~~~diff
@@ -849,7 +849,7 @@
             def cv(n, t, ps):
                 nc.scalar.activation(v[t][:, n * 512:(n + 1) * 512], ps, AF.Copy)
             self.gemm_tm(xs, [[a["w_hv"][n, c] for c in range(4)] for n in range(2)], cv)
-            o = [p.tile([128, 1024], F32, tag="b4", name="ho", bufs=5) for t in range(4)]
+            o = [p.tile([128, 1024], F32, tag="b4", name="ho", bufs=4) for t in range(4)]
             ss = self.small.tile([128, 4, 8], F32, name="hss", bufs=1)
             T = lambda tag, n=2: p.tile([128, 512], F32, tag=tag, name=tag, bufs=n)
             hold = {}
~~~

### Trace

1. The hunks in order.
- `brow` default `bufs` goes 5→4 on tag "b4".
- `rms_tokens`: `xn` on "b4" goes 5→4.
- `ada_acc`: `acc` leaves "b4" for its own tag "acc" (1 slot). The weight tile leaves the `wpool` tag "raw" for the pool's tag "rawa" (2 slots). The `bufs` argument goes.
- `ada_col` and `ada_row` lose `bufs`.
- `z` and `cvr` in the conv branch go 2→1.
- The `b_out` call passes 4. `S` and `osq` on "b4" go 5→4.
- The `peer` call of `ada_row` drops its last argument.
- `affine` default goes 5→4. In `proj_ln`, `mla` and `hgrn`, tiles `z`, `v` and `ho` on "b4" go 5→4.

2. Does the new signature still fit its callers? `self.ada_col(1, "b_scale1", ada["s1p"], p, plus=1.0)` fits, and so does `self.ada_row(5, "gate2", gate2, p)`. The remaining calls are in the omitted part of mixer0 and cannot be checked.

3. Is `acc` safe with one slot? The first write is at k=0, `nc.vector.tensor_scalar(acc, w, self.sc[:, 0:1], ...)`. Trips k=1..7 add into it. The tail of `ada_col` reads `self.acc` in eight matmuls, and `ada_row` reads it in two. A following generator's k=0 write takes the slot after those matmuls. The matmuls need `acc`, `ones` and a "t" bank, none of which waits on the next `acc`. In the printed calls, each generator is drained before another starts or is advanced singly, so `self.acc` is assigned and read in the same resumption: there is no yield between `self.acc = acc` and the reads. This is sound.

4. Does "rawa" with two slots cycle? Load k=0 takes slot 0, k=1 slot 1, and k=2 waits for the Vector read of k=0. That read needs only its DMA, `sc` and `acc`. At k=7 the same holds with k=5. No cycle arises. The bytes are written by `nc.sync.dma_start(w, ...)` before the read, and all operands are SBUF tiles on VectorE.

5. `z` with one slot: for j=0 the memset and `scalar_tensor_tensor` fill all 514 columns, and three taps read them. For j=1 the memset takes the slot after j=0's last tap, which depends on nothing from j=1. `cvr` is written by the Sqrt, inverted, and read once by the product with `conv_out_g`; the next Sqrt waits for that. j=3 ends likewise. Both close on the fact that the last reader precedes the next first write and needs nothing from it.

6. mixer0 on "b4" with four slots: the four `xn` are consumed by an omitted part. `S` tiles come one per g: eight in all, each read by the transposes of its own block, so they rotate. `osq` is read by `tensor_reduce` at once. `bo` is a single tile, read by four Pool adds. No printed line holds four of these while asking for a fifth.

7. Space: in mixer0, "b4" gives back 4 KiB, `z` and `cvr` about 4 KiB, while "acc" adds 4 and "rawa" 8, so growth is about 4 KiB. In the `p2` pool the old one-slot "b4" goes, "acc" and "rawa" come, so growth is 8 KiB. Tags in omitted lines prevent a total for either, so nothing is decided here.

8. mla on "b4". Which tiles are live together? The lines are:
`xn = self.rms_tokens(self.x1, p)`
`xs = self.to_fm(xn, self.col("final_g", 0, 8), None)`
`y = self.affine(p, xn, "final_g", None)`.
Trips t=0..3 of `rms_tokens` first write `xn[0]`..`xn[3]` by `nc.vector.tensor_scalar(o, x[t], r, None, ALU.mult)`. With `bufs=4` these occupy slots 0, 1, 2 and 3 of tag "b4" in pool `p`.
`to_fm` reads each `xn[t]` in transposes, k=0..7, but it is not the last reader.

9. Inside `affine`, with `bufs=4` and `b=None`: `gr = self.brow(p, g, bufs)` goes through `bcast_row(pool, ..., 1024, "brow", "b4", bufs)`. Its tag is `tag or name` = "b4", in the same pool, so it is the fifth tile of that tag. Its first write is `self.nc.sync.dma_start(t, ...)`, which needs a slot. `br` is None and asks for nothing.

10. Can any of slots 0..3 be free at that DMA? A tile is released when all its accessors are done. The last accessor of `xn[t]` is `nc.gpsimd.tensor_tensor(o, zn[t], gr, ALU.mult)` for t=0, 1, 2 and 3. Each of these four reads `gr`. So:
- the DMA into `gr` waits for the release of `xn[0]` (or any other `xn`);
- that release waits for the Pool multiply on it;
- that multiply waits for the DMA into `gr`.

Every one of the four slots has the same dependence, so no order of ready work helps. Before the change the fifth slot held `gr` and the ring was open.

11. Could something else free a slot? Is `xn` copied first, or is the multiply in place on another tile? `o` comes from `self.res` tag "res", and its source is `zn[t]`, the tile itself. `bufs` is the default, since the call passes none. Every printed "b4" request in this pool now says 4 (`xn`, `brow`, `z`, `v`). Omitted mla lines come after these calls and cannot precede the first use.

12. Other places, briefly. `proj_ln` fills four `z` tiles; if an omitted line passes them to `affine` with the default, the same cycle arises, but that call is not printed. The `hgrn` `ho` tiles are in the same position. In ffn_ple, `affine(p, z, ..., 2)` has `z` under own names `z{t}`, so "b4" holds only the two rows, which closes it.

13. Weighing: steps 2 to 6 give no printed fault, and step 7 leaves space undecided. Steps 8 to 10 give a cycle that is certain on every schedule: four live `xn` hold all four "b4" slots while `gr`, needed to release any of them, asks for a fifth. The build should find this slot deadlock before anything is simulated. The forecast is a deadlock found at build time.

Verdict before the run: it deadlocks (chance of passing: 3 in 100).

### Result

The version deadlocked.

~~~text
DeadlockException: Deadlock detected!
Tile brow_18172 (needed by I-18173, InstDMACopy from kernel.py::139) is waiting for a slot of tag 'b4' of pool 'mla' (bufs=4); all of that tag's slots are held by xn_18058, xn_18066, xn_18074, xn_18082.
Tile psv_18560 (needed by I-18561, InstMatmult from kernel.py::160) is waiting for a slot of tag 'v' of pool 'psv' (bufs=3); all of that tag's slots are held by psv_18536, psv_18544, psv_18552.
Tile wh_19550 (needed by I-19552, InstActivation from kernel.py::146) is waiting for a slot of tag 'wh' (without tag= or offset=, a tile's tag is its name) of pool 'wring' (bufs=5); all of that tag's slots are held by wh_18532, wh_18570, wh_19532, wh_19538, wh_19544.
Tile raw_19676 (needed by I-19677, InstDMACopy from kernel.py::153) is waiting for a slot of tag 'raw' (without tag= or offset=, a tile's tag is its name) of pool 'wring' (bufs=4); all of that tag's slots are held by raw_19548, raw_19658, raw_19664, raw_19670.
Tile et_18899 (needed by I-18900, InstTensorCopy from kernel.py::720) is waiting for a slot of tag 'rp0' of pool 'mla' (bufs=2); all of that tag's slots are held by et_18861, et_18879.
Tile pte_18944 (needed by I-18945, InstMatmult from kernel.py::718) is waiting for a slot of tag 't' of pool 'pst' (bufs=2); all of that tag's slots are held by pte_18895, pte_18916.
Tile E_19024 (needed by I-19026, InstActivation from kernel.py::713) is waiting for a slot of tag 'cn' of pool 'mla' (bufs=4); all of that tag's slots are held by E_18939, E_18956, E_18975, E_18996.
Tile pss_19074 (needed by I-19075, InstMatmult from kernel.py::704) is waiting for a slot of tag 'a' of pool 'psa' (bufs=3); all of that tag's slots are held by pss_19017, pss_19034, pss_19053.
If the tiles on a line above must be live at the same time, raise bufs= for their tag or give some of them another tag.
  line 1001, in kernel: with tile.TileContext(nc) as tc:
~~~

+--

> WHAT IS REQUIRED
All lines of the entries containing the string "InstDMACopy" must be shown in full.

> ANSWER SPACE
Tile brow_18172 (needed by I-18173, InstDMACopy from kernel.py::139) is waiting for a slot of tag 'b4' of pool 'mla' (bufs=4); all of that tag's slots are held by xn_18058, xn_18066, xn_18074, xn_18082.
Tile raw_19676 (needed by I-19677, InstDMACopy from kernel.py::153) is waiting for a slot of tag 'raw' (without tag= or offset=, a tile's tag is its name) of pool 'wring' (bufs=4); all of that tag's slots are held by raw_19548, raw_19658, raw_19664, raw_19670.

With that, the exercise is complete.